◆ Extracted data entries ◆
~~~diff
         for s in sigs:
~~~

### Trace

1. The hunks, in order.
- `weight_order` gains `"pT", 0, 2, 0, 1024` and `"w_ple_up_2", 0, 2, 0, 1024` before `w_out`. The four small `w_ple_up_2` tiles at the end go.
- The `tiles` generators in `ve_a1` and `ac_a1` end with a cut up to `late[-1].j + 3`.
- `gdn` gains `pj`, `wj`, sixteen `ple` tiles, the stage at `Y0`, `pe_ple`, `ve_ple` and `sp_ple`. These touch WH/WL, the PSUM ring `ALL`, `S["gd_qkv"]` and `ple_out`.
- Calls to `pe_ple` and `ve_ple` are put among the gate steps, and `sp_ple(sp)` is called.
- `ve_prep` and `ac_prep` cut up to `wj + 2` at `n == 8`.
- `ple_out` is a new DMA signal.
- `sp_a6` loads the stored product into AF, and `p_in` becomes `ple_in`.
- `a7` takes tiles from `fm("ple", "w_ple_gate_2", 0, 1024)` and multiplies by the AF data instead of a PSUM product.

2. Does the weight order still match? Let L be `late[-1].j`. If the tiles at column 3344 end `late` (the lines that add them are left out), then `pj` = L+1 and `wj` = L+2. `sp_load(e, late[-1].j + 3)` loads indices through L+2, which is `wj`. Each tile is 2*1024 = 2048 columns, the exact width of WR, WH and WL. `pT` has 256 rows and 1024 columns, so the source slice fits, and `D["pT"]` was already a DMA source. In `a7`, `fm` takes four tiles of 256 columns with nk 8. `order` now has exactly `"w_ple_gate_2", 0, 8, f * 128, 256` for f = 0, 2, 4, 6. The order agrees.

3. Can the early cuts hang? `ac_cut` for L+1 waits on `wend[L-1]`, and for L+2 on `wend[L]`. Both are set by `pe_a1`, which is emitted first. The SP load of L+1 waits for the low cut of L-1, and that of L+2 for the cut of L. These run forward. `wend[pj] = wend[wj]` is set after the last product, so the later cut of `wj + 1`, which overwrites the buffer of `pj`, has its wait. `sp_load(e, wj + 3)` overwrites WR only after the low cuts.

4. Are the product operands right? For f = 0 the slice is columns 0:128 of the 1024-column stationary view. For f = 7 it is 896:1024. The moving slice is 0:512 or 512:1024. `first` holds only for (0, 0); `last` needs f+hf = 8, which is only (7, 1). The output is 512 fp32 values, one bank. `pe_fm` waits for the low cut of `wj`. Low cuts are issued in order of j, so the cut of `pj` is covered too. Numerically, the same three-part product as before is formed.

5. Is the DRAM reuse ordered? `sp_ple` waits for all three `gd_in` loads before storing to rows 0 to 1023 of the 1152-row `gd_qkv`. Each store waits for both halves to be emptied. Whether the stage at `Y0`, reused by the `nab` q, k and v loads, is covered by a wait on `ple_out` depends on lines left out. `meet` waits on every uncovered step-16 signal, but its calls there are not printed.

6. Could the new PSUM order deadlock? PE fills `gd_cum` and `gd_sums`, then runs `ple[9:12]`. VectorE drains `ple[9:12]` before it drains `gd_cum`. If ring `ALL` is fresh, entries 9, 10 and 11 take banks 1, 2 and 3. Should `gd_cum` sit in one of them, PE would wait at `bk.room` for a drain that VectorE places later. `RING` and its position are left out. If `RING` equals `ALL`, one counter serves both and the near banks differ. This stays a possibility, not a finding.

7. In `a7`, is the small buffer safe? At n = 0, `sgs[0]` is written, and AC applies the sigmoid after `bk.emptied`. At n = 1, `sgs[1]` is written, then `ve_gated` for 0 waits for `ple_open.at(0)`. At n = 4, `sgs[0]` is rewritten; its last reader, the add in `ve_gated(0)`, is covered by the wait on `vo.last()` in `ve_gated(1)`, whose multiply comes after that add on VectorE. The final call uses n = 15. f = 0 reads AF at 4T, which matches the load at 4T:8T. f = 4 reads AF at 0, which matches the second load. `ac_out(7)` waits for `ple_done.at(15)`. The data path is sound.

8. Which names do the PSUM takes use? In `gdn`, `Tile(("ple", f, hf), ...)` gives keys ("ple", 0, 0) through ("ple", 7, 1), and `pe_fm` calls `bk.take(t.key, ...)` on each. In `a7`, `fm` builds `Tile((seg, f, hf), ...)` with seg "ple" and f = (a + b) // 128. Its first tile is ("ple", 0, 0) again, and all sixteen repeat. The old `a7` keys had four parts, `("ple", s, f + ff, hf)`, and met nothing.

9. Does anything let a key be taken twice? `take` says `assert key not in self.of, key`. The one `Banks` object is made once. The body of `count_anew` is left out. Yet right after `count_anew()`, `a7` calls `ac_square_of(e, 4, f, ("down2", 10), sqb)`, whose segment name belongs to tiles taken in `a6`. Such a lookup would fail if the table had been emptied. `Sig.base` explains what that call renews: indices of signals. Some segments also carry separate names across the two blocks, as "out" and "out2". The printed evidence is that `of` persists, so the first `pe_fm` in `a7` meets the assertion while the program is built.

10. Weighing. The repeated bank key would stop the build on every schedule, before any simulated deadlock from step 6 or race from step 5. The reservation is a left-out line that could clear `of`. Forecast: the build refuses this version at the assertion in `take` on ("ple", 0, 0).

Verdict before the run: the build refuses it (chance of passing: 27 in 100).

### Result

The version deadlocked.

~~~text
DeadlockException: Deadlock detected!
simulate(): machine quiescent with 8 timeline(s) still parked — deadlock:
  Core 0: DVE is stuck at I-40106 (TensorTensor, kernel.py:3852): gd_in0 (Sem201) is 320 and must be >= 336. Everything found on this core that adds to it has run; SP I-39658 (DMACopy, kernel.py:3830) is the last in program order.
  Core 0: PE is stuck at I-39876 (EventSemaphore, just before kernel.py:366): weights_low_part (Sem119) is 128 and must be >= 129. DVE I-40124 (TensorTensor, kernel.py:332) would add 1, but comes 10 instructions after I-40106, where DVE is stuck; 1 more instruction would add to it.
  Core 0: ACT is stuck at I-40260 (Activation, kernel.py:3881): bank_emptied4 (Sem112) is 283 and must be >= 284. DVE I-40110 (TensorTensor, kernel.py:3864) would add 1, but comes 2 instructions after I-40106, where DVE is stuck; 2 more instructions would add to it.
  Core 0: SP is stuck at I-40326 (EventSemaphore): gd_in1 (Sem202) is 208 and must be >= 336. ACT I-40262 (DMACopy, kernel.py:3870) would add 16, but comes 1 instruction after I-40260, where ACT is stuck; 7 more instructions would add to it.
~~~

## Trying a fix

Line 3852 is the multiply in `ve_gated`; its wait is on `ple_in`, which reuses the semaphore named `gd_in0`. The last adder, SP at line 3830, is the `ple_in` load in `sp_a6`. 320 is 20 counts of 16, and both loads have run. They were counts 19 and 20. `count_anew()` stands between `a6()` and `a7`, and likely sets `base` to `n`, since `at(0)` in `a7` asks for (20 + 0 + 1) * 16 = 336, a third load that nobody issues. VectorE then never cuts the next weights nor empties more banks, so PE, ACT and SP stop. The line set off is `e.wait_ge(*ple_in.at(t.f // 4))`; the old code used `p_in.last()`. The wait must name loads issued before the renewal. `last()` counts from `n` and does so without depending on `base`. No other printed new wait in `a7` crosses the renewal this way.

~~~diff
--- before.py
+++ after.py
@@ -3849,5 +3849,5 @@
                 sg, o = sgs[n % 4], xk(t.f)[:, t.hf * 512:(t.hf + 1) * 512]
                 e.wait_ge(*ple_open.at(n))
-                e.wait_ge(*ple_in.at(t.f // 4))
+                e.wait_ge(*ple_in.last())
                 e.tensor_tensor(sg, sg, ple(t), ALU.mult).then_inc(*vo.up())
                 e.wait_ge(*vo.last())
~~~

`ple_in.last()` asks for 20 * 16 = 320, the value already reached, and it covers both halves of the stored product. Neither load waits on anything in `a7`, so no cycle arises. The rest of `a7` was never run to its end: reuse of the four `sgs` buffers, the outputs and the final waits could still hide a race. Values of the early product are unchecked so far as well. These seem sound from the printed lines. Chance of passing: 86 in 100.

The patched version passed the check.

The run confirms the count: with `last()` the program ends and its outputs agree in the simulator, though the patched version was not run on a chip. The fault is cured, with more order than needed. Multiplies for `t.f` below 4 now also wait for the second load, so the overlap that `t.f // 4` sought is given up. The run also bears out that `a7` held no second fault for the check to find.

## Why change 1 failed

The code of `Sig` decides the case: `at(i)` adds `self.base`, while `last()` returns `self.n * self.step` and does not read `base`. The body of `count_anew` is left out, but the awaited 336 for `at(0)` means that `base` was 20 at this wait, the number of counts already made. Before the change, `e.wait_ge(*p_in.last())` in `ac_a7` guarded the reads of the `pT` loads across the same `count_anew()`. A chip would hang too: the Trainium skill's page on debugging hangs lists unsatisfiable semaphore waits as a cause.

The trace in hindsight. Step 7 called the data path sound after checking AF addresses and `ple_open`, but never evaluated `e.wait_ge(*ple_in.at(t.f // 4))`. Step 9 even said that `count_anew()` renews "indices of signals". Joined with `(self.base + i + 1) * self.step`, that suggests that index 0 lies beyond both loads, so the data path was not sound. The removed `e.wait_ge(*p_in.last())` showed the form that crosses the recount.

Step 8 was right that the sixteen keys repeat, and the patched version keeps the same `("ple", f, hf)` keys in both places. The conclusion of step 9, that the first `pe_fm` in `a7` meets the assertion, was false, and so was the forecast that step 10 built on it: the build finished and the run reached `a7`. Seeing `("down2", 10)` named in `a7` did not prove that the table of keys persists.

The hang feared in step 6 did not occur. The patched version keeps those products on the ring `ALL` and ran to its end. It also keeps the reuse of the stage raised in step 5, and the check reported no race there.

◆ What the exercise asks ◆
When the entries above show the word "through" in a line, copy that line out.

◆ Task answer ◆
2. Does the weight order still match? Let L be `late[-1].j`. If the tiles at column 3344 end `late` (the lines that add them are left out), then `pj` = L+1 and `wj` = L+2. `sp_load(e, late[-1].j + 3)` loads indices through L+2, which is `wj`. Each tile is 2*1024 = 2048 columns, the exact width of WR, WH and WL. `pT` has 256 rows and 1024 columns, so the source slice fits, and `D["pT"]` was already a DMA source. In `a7`, `fm` takes four tiles of 256 columns with nk 8. `order` now has exactly `"w_ple_gate_2", 0, 8, f * 128, 256` for f = 0, 2, 4, 6. The order agrees.
8. Which names do the PSUM takes use? In `gdn`, `Tile(("ple", f, hf), ...)` gives keys ("ple", 0, 0) through ("ple", 7, 1), and `pe_fm` calls `bk.take(t.key, ...)` on each. In `a7`, `fm` builds `Tile((seg, f, hf), ...)` with seg "ple" and f = (a + b) // 128. Its first tile is ("ple", 0, 0) again, and all sixteen repeat. The old `a7` keys had four parts, `("ple", s, f + ff, hf)`, and met nothing.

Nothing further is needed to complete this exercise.